→ Your objective: Copy nothing but the lines below running from the line containing "yield from compressed(l)" through the line containing "alone(tt(halves(st[:, 0:4]), halves(st[:, 0:4]), sink, ALU.max))", both end lines included.

→ Information given:

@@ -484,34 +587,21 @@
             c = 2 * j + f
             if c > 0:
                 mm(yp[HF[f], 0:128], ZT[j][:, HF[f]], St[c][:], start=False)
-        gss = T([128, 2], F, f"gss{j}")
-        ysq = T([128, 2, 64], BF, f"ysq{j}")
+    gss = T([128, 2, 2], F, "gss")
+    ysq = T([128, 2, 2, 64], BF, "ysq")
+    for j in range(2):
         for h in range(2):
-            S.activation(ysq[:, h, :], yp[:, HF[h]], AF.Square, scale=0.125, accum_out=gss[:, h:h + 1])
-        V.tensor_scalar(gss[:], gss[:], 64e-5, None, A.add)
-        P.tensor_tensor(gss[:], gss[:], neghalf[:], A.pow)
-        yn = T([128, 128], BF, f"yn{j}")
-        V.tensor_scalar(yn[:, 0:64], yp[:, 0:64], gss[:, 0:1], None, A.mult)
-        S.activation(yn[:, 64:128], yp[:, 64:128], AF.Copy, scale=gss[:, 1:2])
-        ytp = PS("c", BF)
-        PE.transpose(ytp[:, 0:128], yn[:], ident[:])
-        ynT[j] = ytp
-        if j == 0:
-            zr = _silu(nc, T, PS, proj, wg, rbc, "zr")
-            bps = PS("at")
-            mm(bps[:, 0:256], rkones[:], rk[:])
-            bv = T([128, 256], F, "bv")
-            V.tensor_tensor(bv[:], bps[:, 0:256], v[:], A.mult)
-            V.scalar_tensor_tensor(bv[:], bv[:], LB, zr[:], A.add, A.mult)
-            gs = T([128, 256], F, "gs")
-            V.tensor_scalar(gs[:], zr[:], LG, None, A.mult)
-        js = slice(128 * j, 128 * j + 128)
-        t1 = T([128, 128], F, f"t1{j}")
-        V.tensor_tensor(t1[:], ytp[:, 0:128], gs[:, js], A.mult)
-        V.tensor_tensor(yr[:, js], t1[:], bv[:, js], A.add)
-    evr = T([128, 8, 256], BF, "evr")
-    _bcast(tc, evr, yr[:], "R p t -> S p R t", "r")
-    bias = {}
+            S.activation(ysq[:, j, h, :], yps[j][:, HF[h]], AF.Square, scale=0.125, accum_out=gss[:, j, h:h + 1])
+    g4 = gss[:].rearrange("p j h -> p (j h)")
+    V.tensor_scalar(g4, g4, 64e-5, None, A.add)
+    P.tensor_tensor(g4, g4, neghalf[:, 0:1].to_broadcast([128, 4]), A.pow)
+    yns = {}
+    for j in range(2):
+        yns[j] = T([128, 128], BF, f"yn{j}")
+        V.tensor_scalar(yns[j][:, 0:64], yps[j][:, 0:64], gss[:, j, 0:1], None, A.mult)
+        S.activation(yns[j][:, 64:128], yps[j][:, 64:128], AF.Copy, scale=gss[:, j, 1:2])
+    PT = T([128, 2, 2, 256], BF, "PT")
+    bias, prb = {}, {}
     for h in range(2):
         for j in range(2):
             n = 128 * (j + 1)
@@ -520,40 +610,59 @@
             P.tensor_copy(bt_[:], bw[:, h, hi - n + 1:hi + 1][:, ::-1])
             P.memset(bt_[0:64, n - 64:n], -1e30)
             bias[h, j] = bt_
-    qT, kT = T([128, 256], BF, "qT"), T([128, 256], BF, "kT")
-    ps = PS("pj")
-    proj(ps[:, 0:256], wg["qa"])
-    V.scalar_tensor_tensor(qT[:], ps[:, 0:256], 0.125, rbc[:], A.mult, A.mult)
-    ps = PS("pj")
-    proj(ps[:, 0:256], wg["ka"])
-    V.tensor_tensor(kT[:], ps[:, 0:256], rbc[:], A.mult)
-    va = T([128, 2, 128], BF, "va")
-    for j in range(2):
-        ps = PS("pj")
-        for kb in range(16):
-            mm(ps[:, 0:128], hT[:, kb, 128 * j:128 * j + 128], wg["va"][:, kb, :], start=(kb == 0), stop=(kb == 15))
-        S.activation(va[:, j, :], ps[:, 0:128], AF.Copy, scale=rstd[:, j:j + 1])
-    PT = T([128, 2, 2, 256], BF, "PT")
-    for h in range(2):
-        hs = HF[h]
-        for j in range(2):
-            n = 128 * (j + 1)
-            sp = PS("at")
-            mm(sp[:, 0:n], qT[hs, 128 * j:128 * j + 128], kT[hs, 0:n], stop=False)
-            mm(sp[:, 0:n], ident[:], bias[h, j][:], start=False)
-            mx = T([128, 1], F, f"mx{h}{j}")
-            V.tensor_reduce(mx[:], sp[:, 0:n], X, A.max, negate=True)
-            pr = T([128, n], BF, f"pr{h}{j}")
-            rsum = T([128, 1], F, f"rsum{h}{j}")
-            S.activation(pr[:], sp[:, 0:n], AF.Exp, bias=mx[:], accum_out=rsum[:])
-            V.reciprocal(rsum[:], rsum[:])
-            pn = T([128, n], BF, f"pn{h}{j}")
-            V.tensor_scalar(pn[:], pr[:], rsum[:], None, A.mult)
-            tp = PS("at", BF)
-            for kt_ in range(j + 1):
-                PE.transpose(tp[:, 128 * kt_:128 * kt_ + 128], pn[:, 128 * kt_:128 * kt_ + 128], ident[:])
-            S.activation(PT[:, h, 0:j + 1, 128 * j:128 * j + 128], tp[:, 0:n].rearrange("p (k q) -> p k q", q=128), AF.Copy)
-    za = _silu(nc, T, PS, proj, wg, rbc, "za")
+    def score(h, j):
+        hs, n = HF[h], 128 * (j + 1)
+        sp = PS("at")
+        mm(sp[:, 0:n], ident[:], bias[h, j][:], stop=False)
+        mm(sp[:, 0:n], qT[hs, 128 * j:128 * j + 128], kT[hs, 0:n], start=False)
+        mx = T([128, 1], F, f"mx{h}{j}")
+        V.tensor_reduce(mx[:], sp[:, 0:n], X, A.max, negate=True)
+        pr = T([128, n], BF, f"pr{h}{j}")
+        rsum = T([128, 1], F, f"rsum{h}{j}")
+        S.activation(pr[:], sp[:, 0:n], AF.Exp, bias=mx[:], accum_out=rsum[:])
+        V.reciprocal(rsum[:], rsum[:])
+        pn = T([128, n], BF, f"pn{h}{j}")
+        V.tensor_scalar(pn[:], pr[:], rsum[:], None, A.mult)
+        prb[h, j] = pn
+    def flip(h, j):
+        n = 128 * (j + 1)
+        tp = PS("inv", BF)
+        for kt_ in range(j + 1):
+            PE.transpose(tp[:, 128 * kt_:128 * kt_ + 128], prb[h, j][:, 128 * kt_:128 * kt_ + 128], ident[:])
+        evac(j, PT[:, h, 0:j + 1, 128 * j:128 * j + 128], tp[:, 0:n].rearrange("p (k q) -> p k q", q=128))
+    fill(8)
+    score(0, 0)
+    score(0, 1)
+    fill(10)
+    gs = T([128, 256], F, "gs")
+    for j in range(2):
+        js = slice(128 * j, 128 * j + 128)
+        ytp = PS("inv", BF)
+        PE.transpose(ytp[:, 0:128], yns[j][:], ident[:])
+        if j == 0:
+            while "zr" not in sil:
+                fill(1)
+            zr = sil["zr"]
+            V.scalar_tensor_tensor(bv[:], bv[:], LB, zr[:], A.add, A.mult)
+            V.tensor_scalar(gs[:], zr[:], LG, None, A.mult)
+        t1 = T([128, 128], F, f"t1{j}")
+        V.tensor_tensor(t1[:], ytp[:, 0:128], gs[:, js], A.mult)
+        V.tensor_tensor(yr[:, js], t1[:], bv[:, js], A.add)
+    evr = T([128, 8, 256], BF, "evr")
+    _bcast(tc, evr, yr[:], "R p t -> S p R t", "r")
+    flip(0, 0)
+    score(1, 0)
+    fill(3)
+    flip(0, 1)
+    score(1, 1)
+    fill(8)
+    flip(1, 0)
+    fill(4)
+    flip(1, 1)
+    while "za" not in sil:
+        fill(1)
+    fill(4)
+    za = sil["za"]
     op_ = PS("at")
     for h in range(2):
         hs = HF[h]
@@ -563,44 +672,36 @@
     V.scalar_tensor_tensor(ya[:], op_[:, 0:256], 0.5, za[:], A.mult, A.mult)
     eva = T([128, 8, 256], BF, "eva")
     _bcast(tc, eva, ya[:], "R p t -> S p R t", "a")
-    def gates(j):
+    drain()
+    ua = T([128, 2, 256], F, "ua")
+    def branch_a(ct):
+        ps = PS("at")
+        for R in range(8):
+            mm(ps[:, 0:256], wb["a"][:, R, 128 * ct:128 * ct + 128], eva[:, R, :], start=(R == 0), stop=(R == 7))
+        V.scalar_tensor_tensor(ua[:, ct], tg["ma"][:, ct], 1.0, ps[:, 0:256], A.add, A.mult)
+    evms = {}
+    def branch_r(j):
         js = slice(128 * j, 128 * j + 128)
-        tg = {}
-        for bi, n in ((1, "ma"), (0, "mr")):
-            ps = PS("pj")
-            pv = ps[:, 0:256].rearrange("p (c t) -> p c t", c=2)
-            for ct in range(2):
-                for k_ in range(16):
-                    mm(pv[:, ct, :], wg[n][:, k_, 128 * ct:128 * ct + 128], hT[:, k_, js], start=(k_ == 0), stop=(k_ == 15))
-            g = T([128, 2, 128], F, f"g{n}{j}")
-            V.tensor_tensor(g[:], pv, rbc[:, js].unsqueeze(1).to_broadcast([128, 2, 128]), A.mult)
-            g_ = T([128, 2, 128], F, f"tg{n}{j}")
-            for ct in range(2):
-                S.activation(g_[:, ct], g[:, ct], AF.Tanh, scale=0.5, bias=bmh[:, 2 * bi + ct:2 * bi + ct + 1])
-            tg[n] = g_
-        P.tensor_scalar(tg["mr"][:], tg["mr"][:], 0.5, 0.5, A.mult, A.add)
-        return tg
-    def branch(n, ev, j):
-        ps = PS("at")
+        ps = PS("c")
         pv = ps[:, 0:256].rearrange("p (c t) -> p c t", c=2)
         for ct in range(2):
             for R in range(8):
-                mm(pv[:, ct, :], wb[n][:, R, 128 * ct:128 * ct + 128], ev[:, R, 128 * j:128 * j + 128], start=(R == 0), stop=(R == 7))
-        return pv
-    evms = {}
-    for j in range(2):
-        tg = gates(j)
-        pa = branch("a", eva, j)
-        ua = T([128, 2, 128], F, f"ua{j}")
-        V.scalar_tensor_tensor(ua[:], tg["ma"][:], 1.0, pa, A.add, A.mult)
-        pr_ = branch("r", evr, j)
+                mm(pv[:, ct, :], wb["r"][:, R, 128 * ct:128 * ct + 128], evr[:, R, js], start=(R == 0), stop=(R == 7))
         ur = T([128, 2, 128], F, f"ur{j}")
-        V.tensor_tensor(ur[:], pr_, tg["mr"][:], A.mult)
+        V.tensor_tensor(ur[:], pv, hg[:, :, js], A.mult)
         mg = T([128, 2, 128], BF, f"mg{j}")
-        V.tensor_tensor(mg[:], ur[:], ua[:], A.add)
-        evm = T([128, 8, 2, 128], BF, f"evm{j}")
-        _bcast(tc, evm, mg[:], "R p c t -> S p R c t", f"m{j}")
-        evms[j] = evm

* * *

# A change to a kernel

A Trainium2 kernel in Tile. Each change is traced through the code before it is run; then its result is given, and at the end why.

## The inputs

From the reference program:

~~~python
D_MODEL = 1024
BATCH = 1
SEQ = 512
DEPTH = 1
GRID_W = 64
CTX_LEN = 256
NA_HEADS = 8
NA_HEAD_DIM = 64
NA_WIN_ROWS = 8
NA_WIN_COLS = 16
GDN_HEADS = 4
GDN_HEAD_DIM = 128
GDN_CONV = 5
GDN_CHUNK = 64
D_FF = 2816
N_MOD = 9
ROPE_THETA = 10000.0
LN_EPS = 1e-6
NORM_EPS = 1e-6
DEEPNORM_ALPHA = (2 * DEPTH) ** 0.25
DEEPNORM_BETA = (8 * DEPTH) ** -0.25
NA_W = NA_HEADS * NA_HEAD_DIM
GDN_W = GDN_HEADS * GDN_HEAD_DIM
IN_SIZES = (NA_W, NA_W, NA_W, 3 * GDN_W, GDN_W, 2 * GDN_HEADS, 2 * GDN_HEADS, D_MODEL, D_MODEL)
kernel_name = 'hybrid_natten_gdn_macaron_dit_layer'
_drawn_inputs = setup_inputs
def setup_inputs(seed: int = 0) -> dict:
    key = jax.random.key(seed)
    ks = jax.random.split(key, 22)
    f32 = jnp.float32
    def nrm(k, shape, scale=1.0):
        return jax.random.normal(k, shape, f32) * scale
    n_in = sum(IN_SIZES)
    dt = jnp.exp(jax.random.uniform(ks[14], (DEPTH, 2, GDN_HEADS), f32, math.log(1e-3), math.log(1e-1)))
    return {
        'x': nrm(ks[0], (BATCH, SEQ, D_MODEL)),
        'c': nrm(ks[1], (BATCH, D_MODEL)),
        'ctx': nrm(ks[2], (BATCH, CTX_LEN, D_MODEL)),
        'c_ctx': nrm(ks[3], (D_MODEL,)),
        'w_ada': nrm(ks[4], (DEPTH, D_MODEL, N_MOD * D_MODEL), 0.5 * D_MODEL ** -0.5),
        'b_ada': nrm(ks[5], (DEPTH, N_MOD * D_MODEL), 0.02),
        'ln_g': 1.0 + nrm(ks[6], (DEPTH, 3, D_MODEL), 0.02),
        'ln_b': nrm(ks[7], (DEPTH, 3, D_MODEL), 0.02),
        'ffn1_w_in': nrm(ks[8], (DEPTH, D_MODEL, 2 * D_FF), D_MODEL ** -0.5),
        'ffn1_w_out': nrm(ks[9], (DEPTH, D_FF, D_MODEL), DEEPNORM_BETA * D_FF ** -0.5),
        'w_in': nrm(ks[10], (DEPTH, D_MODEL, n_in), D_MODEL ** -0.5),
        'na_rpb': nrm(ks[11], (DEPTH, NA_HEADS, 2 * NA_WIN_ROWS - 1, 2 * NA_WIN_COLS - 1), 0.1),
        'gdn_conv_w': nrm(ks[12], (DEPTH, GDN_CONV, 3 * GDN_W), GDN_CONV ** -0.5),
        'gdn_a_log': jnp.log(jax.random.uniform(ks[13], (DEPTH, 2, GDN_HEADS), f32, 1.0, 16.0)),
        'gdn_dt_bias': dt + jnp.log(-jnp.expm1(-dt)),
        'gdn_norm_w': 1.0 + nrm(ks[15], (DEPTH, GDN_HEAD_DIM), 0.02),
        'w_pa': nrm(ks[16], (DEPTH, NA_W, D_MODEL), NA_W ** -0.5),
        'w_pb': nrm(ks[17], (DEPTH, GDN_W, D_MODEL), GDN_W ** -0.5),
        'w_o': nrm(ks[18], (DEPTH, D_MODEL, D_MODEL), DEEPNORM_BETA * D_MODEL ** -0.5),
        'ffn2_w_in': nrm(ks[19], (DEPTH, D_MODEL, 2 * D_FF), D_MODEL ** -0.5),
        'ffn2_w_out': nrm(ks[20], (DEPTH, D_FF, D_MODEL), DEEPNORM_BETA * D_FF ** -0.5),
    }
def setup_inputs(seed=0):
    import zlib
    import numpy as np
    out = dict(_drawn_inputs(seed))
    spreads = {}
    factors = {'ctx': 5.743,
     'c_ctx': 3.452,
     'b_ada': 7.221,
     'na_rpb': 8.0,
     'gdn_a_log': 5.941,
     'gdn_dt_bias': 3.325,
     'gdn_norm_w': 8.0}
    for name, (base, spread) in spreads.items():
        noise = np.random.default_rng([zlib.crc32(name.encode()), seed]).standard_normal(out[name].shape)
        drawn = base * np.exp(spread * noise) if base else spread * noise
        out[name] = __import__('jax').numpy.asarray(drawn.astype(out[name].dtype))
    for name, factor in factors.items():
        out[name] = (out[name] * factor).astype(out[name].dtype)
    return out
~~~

---

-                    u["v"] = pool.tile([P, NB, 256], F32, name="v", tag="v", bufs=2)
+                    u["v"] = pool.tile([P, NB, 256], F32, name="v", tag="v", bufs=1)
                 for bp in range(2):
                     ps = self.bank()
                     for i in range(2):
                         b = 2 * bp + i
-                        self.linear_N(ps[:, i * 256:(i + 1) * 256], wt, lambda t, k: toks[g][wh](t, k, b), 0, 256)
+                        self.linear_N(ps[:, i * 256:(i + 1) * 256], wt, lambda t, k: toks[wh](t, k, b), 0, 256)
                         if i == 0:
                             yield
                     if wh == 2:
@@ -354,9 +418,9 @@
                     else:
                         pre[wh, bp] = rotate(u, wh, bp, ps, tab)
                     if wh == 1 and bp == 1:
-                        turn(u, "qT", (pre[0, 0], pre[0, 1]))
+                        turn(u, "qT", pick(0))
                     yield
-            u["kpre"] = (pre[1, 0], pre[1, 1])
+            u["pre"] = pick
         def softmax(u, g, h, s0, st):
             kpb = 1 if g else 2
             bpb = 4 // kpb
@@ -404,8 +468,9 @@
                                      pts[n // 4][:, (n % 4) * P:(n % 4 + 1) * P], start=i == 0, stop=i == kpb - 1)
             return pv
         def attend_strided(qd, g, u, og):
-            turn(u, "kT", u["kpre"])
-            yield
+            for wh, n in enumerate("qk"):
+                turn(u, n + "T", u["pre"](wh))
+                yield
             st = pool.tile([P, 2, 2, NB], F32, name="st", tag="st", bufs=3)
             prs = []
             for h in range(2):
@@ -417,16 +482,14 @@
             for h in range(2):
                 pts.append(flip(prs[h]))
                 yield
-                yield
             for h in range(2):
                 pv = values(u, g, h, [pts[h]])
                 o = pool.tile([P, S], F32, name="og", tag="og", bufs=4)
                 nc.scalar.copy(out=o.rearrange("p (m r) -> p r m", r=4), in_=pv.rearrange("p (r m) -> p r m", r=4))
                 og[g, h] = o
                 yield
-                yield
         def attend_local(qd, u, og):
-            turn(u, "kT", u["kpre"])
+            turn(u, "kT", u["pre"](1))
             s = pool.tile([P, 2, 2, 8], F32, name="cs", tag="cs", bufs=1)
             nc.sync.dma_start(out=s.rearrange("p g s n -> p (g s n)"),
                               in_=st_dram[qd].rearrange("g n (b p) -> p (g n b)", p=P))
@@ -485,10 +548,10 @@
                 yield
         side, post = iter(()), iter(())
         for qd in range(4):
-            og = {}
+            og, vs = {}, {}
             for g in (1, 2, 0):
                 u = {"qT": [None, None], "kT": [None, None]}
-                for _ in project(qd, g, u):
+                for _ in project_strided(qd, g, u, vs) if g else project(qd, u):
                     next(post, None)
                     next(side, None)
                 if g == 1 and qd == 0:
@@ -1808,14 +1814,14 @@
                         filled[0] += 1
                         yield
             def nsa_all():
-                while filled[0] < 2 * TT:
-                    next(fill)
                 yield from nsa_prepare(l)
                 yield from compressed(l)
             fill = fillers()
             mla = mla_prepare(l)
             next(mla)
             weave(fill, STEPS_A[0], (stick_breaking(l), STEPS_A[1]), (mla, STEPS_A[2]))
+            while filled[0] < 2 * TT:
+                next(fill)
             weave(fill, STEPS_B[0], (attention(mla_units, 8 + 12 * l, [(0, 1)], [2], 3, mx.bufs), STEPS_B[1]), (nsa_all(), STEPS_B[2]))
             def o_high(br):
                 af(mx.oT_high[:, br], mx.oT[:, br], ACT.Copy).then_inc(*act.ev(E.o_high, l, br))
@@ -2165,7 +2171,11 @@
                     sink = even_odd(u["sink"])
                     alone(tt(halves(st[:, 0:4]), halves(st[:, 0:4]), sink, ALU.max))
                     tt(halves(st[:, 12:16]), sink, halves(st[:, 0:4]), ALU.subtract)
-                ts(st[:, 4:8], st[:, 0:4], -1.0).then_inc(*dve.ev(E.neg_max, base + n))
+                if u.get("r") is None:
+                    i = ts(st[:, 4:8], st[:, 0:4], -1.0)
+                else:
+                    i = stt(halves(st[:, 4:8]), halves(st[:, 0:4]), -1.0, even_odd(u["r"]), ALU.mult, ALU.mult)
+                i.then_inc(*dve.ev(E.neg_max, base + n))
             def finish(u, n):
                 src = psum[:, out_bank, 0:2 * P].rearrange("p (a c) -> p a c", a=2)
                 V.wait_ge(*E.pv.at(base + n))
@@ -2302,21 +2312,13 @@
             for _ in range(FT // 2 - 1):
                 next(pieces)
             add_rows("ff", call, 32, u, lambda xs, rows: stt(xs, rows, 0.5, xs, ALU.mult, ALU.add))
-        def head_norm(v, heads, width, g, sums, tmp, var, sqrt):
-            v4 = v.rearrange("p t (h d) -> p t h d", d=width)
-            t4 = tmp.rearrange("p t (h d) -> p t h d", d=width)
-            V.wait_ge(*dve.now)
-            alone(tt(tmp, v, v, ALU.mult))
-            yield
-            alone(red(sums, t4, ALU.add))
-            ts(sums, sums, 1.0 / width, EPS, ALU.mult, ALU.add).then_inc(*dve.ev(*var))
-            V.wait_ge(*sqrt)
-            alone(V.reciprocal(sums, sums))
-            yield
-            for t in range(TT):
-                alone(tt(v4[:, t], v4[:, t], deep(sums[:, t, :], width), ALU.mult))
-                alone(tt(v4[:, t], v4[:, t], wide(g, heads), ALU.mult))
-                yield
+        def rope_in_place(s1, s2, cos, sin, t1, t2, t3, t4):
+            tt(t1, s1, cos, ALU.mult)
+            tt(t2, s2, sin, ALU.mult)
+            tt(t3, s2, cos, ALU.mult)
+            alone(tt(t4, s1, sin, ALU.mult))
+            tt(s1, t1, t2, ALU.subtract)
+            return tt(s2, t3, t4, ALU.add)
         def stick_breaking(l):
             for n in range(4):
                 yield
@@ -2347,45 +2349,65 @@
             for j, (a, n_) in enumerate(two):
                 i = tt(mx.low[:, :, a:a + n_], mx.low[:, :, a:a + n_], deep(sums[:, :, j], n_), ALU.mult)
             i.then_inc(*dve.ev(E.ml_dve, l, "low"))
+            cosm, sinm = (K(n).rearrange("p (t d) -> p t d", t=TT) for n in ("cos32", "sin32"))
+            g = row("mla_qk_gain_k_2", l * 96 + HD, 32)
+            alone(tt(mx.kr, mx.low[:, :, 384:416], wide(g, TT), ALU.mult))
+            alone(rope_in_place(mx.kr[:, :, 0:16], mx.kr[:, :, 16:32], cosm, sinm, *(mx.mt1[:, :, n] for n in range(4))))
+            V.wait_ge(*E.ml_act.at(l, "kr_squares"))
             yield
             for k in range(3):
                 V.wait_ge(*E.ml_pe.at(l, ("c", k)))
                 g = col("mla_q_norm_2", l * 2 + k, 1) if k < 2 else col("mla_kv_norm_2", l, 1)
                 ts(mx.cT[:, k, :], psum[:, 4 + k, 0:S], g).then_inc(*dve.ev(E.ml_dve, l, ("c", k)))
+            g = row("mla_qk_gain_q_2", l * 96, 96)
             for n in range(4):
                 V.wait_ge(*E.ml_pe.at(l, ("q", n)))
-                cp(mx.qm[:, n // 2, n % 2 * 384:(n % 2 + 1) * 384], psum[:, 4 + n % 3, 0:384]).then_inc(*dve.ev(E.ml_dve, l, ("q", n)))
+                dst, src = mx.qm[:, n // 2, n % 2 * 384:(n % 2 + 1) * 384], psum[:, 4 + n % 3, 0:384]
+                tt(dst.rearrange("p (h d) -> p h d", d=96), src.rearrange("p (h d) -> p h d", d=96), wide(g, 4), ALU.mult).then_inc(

→ Solution for this task:
                 yield from compressed(l)
             fill = fillers()
             mla = mla_prepare(l)
             next(mla)
             weave(fill, STEPS_A[0], (stick_breaking(l), STEPS_A[1]), (mla, STEPS_A[2]))
+            while filled[0] < 2 * TT:
+                next(fill)
             weave(fill, STEPS_B[0], (attention(mla_units, 8 + 12 * l, [(0, 1)], [2], 3, mx.bufs), STEPS_B[1]), (nsa_all(), STEPS_B[2]))
             def o_high(br):
                 af(mx.oT_high[:, br], mx.oT[:, br], ACT.Copy).then_inc(*act.ev(E.o_high, l, br))
@@ -2165,7 +2171,11 @@
                     sink = even_odd(u["sink"])
                     alone(tt(halves(st[:, 0:4]), halves(st[:, 0:4]), sink, ALU.max))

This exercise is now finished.